◆ Directions for this task ◆
Nothing in the records should differ when you write them out again.

[Dataset records]
>>>
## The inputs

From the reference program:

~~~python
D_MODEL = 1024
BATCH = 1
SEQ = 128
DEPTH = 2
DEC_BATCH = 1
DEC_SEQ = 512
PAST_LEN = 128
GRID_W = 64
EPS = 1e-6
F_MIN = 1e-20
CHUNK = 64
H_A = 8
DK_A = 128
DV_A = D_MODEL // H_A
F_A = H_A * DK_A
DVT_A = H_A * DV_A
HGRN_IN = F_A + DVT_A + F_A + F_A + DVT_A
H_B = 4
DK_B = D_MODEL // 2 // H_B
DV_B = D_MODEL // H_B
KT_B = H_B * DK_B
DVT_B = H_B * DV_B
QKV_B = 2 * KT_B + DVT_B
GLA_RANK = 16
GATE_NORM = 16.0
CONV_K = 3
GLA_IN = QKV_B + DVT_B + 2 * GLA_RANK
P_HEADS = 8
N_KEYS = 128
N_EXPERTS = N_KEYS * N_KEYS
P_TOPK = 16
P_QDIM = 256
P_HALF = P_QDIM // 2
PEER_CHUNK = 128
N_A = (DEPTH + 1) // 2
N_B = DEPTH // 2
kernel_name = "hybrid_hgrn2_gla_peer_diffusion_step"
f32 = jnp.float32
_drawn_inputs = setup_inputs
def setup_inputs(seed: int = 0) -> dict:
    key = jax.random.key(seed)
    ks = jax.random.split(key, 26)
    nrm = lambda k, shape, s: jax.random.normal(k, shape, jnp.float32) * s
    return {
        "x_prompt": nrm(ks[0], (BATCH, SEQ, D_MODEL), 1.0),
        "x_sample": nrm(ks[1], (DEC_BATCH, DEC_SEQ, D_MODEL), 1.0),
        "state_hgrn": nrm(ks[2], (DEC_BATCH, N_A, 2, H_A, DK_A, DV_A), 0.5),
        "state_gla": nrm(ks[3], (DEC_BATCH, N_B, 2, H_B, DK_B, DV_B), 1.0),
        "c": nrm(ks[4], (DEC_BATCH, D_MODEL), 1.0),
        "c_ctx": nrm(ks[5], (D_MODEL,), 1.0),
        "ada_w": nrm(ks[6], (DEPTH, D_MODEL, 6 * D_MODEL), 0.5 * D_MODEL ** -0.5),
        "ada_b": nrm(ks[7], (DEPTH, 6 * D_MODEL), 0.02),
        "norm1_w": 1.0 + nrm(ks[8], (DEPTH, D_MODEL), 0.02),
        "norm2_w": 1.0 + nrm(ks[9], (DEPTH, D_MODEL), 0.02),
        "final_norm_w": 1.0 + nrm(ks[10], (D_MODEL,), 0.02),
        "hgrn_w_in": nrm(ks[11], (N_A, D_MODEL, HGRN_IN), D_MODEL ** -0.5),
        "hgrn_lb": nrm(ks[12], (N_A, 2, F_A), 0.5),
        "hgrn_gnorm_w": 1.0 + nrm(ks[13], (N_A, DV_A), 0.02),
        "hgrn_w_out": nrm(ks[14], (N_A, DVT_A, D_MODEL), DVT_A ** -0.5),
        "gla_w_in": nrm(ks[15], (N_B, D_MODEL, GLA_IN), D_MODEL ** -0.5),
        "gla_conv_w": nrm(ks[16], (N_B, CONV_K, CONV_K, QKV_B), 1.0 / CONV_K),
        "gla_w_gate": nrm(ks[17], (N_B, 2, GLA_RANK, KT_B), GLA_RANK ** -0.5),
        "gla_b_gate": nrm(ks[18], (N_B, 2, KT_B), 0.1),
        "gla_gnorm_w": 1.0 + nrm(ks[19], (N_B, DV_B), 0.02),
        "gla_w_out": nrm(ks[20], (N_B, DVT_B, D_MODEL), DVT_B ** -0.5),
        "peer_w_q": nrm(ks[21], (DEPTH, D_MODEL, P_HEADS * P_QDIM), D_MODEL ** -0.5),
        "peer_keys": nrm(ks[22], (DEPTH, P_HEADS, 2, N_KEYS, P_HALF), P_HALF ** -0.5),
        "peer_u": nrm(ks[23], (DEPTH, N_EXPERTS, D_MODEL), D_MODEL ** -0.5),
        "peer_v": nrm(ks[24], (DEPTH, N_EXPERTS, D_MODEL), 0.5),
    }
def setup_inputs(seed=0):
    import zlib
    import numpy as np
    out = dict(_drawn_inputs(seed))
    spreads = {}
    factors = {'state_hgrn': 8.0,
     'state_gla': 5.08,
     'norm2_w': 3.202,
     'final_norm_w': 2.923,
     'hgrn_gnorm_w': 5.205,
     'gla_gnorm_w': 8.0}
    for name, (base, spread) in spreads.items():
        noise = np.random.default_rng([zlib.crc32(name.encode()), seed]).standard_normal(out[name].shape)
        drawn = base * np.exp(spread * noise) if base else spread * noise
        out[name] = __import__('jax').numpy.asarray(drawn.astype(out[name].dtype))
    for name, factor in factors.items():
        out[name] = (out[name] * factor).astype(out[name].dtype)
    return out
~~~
<<<
◆ Written solution ◆
## The inputs

From the reference program:

~~~python
D_MODEL = 1024
BATCH = 1
SEQ = 128
DEPTH = 2
DEC_BATCH = 1
DEC_SEQ = 512
PAST_LEN = 128
GRID_W = 64
EPS = 1e-6
F_MIN = 1e-20
CHUNK = 64
H_A = 8
DK_A = 128
DV_A = D_MODEL // H_A
F_A = H_A * DK_A
DVT_A = H_A * DV_A
HGRN_IN = F_A + DVT_A + F_A + F_A + DVT_A
H_B = 4
DK_B = D_MODEL // 2 // H_B
DV_B = D_MODEL // H_B
KT_B = H_B * DK_B
DVT_B = H_B * DV_B
QKV_B = 2 * KT_B + DVT_B
GLA_RANK = 16
GATE_NORM = 16.0
CONV_K = 3
GLA_IN = QKV_B + DVT_B + 2 * GLA_RANK
P_HEADS = 8
N_KEYS = 128
N_EXPERTS = N_KEYS * N_KEYS
P_TOPK = 16
P_QDIM = 256
P_HALF = P_QDIM // 2
PEER_CHUNK = 128
N_A = (DEPTH + 1) // 2
N_B = DEPTH // 2
kernel_name = "hybrid_hgrn2_gla_peer_diffusion_step"
f32 = jnp.float32
_drawn_inputs = setup_inputs
def setup_inputs(seed: int = 0) -> dict:
    key = jax.random.key(seed)
    ks = jax.random.split(key, 26)
    nrm = lambda k, shape, s: jax.random.normal(k, shape, jnp.float32) * s
    return {
        "x_prompt": nrm(ks[0], (BATCH, SEQ, D_MODEL), 1.0),
        "x_sample": nrm(ks[1], (DEC_BATCH, DEC_SEQ, D_MODEL), 1.0),
        "state_hgrn": nrm(ks[2], (DEC_BATCH, N_A, 2, H_A, DK_A, DV_A), 0.5),
        "state_gla": nrm(ks[3], (DEC_BATCH, N_B, 2, H_B, DK_B, DV_B), 1.0),
        "c": nrm(ks[4], (DEC_BATCH, D_MODEL), 1.0),
        "c_ctx": nrm(ks[5], (D_MODEL,), 1.0),
        "ada_w": nrm(ks[6], (DEPTH, D_MODEL, 6 * D_MODEL), 0.5 * D_MODEL ** -0.5),
        "ada_b": nrm(ks[7], (DEPTH, 6 * D_MODEL), 0.02),
        "norm1_w": 1.0 + nrm(ks[8], (DEPTH, D_MODEL), 0.02),
        "norm2_w": 1.0 + nrm(ks[9], (DEPTH, D_MODEL), 0.02),
        "final_norm_w": 1.0 + nrm(ks[10], (D_MODEL,), 0.02),
        "hgrn_w_in": nrm(ks[11], (N_A, D_MODEL, HGRN_IN), D_MODEL ** -0.5),
        "hgrn_lb": nrm(ks[12], (N_A, 2, F_A), 0.5),
        "hgrn_gnorm_w": 1.0 + nrm(ks[13], (N_A, DV_A), 0.02),
        "hgrn_w_out": nrm(ks[14], (N_A, DVT_A, D_MODEL), DVT_A ** -0.5),
        "gla_w_in": nrm(ks[15], (N_B, D_MODEL, GLA_IN), D_MODEL ** -0.5),
        "gla_conv_w": nrm(ks[16], (N_B, CONV_K, CONV_K, QKV_B), 1.0 / CONV_K),
        "gla_w_gate": nrm(ks[17], (N_B, 2, GLA_RANK, KT_B), GLA_RANK ** -0.5),
        "gla_b_gate": nrm(ks[18], (N_B, 2, KT_B), 0.1),
        "gla_gnorm_w": 1.0 + nrm(ks[19], (N_B, DV_B), 0.02),
        "gla_w_out": nrm(ks[20], (N_B, DVT_B, D_MODEL), DVT_B ** -0.5),
        "peer_w_q": nrm(ks[21], (DEPTH, D_MODEL, P_HEADS * P_QDIM), D_MODEL ** -0.5),
        "peer_keys": nrm(ks[22], (DEPTH, P_HEADS, 2, N_KEYS, P_HALF), P_HALF ** -0.5),
        "peer_u": nrm(ks[23], (DEPTH, N_EXPERTS, D_MODEL), D_MODEL ** -0.5),
        "peer_v": nrm(ks[24], (DEPTH, N_EXPERTS, D_MODEL), 0.5),
    }
def setup_inputs(seed=0):
    import zlib
    import numpy as np
    out = dict(_drawn_inputs(seed))
    spreads = {}
    factors = {'state_hgrn': 8.0,
     'state_gla': 5.08,
     'norm2_w': 3.202,
     'final_norm_w': 2.923,
     'hgrn_gnorm_w': 5.205,
     'gla_gnorm_w': 8.0}
    for name, (base, spread) in spreads.items():
        noise = np.random.default_rng([zlib.crc32(name.encode()), seed]).standard_normal(out[name].shape)
        drawn = base * np.exp(spread * noise) if base else spread * noise
        out[name] = __import__('jax').numpy.asarray(drawn.astype(out[name].dtype))
    for name, factor in factors.items():
        out[name] = (out[name] * factor).astype(out[name].dtype)
    return out
~~~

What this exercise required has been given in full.